YOUR TASK. When a line in the data below includes "reached", pick it out and copy it.

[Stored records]
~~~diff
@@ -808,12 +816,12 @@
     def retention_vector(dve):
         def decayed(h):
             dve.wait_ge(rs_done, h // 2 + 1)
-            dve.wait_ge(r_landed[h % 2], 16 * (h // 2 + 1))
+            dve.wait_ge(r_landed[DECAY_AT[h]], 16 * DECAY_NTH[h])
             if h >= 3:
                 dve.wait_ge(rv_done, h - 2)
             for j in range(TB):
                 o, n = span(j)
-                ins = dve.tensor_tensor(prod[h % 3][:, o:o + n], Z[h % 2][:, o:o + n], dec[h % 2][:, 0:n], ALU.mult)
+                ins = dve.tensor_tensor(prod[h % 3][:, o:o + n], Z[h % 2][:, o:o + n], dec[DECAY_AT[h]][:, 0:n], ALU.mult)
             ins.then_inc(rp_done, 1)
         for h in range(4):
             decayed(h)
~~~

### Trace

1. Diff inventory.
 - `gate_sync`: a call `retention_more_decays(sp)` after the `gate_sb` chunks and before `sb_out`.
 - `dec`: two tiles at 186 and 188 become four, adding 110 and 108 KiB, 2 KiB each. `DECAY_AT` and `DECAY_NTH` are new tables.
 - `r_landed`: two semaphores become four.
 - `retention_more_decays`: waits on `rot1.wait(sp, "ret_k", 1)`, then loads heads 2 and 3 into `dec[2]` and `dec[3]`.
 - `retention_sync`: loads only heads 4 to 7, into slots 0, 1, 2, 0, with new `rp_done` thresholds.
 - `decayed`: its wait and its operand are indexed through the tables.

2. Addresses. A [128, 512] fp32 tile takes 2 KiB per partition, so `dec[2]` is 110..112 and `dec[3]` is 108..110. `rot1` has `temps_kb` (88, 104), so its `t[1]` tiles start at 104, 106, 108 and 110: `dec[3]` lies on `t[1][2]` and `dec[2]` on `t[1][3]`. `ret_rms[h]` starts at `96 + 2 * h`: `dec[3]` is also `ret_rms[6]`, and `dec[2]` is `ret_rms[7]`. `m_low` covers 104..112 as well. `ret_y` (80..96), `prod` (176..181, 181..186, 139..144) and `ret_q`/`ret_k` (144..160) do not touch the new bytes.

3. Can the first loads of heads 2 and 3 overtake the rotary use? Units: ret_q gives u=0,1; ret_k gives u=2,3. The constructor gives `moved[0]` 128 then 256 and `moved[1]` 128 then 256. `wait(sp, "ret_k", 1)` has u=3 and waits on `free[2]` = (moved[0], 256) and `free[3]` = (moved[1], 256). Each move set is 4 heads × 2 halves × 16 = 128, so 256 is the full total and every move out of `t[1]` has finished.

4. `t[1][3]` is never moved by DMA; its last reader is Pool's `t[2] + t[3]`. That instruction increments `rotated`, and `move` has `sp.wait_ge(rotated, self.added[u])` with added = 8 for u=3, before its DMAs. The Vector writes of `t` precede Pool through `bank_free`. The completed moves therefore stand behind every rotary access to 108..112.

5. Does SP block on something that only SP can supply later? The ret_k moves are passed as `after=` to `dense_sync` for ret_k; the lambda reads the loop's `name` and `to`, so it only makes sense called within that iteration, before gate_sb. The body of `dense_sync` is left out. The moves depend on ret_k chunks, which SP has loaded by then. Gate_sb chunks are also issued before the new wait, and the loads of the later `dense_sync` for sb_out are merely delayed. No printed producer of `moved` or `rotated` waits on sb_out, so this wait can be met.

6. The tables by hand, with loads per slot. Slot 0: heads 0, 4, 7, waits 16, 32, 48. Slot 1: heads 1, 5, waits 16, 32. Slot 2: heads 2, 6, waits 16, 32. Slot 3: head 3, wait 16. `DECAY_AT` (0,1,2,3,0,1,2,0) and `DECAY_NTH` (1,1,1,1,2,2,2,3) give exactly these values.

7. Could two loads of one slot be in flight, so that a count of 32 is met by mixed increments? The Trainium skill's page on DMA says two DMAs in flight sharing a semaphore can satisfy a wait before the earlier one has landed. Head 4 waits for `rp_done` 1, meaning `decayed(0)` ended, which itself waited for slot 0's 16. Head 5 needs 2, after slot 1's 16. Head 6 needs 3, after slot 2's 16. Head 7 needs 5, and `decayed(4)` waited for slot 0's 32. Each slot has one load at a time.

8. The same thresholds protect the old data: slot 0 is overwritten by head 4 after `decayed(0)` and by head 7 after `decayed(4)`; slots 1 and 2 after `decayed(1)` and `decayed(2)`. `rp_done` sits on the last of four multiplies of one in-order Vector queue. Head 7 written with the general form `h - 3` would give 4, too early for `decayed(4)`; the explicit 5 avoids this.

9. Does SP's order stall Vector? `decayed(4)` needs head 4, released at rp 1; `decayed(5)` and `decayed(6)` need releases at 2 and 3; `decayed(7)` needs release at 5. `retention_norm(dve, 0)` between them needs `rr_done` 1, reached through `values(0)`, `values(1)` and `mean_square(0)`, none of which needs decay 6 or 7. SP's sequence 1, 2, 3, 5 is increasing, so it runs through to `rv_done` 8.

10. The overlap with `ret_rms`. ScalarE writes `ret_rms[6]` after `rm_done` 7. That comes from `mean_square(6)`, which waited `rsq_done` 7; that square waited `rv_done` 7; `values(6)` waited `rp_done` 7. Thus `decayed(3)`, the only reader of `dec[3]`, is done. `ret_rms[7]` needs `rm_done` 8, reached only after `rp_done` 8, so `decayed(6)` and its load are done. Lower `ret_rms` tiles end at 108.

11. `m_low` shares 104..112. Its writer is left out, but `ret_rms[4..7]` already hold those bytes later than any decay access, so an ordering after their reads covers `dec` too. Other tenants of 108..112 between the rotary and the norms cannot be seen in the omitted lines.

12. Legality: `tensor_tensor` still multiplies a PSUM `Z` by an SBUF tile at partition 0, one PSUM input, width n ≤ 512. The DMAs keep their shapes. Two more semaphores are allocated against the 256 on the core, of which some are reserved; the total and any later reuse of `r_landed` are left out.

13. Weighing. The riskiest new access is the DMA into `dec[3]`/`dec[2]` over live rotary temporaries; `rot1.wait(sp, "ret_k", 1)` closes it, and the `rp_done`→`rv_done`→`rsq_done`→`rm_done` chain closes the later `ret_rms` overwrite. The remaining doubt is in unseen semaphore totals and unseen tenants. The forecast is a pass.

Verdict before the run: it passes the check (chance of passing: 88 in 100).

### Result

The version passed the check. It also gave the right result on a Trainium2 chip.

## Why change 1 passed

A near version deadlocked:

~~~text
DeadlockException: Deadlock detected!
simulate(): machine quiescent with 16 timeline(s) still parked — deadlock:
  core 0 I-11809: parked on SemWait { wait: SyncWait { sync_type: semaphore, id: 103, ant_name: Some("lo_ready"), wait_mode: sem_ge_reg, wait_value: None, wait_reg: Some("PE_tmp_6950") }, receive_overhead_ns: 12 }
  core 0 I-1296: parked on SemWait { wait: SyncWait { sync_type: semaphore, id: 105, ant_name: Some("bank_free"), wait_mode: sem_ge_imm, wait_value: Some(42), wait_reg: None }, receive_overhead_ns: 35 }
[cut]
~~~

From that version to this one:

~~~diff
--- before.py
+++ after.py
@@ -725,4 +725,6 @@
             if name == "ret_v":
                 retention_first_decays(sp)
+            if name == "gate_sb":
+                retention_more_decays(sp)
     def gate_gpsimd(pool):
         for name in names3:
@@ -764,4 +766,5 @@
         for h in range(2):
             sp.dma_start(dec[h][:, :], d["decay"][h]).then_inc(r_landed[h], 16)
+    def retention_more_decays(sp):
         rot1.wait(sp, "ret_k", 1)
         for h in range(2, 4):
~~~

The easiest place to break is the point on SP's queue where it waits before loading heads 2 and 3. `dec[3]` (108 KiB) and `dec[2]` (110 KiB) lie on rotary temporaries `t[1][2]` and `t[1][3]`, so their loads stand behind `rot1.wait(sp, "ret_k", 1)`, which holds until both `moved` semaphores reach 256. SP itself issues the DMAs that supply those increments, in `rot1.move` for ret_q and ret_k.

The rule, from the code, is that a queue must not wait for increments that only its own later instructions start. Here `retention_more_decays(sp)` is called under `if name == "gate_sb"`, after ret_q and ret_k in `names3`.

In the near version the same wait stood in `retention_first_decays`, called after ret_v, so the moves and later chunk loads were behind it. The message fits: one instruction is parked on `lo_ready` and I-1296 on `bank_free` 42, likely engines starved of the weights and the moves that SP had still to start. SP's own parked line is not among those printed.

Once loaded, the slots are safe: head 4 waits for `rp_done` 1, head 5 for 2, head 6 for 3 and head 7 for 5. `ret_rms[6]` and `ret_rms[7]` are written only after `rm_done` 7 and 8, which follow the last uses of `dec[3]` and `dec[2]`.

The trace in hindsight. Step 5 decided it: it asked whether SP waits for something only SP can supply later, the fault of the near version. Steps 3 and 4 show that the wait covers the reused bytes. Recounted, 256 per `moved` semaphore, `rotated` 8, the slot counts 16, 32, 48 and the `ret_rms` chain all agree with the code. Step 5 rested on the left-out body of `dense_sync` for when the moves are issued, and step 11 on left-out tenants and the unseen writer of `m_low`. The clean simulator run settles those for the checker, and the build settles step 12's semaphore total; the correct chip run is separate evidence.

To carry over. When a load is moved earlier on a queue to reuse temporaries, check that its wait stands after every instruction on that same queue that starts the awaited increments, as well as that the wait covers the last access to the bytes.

YOUR SOLUTION.
9. Does SP's order stall Vector? `decayed(4)` needs head 4, released at rp 1; `decayed(5)` and `decayed(6)` need releases at 2 and 3; `decayed(7)` needs release at 5. `retention_norm(dve, 0)` between them needs `rr_done` 1, reached through `values(0)`, `values(1)` and `mean_square(0)`, none of which needs decay 6 or 7. SP's sequence 1, 2, 3, 5 is increasing, so it runs through to `rv_done` 8.
10. The overlap with `ret_rms`. ScalarE writes `ret_rms[6]` after `rm_done` 7. That comes from `mean_square(6)`, which waited `rsq_done` 7; that square waited `rv_done` 7; `values(6)` waited `rp_done` 7. Thus `decayed(3)`, the only reader of `dec[3]`, is done. `ret_rms[7]` needs `rm_done` 8, reached only after `rp_done` 8, so `decayed(6)` and its load are done. Lower `ret_rms` tiles end at 108.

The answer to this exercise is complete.